## YOUR ASSIGNMENT:
Would you please copy every line from the records that contains the word "increment"?

## DATA RECORDS:

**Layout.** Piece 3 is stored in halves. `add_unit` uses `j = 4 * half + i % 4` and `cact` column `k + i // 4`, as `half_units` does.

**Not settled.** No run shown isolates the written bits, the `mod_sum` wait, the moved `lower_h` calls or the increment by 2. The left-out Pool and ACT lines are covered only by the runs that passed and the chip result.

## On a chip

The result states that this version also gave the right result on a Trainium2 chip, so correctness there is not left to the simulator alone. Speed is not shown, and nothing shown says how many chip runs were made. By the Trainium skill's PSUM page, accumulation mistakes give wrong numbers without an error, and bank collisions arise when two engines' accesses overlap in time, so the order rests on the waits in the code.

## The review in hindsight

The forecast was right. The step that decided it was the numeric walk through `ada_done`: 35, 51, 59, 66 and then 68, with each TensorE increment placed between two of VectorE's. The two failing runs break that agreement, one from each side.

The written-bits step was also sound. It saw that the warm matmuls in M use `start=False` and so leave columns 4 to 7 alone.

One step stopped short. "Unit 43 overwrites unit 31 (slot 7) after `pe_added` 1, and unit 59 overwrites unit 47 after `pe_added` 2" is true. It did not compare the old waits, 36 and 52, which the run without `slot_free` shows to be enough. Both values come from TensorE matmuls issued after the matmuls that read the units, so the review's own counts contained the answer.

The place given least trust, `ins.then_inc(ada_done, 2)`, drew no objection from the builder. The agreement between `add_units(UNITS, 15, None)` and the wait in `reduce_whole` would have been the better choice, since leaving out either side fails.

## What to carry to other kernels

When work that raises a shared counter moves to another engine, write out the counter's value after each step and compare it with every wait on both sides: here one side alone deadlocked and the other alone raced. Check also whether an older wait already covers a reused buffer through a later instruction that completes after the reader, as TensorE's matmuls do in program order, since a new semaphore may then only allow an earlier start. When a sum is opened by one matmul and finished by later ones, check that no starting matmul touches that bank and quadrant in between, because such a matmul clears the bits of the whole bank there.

## RESULT FOR THIS EXERCISE:
**Not settled.** No run shown isolates the written bits, the `mod_sum` wait, the moved `lower_h` calls or the increment by 2. The left-out Pool and ACT lines are covered only by the runs that passed and the chip result.
The forecast was right. The step that decided it was the numeric walk through `ada_done`: 35, 51, 59, 66 and then 68, with each TensorE increment placed between two of VectorE's. The two failing runs break that agreement, one from each side.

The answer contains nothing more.